YOUR TASK>
Each line below containing the word "base" needs to be shown.

++++ WORKING DATA ++++

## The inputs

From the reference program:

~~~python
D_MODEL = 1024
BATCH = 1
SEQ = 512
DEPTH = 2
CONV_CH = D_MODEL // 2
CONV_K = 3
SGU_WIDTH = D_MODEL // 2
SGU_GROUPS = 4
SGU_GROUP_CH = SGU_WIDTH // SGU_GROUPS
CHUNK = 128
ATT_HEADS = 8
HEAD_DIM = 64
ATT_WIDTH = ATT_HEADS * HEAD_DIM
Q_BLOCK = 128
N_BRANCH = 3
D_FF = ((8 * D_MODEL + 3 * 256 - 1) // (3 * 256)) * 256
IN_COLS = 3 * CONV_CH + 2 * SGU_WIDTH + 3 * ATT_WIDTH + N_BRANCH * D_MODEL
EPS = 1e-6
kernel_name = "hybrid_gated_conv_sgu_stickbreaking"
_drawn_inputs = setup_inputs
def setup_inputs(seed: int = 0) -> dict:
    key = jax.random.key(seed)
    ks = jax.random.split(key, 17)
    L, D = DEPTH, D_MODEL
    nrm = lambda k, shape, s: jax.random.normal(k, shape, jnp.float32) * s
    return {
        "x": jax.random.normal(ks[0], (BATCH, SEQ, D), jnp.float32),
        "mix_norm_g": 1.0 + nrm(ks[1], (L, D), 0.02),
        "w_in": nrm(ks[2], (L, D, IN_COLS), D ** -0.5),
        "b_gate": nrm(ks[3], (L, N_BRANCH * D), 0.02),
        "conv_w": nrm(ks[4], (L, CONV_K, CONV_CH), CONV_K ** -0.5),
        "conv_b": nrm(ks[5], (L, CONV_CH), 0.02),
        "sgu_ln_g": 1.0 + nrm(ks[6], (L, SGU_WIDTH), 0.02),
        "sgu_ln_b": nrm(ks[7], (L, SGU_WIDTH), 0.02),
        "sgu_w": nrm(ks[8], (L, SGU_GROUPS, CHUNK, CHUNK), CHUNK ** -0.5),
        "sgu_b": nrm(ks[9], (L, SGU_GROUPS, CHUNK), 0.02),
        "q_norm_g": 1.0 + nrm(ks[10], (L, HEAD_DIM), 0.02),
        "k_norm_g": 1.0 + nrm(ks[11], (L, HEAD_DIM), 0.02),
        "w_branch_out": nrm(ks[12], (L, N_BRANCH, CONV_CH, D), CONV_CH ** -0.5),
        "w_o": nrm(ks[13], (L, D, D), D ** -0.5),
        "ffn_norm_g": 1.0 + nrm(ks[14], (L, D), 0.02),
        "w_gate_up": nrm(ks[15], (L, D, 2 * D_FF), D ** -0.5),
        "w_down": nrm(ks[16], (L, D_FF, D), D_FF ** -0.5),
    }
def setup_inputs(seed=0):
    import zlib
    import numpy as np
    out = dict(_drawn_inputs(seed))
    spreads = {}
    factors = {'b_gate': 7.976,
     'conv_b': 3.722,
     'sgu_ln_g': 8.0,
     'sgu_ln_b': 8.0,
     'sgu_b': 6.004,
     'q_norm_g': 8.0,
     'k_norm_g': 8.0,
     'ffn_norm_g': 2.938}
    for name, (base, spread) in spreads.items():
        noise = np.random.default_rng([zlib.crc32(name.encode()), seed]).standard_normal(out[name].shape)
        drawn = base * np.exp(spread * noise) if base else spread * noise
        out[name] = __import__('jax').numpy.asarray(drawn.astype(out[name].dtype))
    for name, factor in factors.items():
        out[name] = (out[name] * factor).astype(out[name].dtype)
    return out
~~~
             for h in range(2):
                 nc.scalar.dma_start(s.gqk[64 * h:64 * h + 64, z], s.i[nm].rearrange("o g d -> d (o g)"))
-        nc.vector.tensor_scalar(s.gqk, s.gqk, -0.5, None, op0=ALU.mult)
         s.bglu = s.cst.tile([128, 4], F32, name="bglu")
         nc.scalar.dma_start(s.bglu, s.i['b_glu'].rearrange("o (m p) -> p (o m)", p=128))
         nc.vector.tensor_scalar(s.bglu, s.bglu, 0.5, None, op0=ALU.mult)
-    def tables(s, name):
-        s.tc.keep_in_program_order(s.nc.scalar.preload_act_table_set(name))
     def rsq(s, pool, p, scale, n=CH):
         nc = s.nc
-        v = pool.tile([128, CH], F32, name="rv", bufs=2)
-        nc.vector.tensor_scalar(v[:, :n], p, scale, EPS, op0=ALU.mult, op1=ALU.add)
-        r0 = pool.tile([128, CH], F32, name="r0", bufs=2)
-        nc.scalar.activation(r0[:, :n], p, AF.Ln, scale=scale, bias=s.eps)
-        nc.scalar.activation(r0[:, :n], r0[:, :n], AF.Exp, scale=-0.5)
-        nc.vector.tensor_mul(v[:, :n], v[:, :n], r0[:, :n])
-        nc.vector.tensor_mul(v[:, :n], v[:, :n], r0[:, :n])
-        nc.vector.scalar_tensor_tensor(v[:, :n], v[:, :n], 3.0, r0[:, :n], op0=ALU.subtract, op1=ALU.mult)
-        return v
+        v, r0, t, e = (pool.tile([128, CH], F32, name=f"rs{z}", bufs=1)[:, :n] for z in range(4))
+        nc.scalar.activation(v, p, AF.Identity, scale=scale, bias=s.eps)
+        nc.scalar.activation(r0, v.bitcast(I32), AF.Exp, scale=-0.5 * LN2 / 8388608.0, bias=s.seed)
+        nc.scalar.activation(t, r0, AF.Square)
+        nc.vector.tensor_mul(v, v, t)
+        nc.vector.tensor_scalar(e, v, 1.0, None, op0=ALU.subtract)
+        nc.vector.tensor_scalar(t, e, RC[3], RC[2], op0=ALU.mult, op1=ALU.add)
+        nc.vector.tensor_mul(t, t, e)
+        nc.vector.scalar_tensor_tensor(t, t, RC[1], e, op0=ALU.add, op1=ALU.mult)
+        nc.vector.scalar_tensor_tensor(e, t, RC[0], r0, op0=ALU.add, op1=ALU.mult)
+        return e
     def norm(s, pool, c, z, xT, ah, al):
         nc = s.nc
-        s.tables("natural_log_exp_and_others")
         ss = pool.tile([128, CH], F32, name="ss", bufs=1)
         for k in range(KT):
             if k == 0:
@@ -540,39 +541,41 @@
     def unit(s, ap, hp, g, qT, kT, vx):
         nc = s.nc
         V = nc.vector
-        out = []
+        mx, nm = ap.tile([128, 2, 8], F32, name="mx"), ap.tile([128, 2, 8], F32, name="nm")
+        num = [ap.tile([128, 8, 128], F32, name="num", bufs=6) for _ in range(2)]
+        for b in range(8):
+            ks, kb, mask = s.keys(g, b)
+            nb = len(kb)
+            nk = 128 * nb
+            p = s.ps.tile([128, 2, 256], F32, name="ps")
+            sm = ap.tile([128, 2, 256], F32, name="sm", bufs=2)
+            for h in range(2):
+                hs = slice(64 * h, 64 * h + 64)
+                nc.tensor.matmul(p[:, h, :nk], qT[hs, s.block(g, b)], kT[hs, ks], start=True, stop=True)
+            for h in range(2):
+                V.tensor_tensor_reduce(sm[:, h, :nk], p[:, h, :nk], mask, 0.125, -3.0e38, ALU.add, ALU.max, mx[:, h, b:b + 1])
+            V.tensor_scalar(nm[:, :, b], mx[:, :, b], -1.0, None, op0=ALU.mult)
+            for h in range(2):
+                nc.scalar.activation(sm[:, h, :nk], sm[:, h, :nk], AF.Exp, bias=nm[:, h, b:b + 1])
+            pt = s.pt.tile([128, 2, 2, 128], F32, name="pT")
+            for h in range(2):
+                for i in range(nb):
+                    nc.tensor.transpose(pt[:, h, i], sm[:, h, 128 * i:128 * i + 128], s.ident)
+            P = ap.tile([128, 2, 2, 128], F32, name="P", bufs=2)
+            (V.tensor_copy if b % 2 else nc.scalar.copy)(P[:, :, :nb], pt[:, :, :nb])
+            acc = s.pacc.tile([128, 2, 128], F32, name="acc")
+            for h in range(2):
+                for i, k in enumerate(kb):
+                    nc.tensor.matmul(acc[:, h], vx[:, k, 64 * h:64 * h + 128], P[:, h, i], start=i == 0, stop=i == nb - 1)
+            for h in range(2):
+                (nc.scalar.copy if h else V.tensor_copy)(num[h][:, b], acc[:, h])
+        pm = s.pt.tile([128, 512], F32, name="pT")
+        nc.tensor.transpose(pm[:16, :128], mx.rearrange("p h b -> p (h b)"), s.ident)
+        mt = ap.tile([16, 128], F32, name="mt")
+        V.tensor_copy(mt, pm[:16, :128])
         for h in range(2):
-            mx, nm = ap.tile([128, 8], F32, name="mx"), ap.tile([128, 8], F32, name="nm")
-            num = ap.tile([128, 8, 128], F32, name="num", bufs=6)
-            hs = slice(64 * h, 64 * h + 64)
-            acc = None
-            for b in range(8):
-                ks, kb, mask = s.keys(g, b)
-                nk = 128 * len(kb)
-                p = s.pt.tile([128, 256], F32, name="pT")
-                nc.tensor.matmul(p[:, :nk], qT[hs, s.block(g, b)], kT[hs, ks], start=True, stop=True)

++++

PROBLEM SOLUTION>
    for name, (base, spread) in spreads.items():
        drawn = base * np.exp(spread * noise) if base else spread * noise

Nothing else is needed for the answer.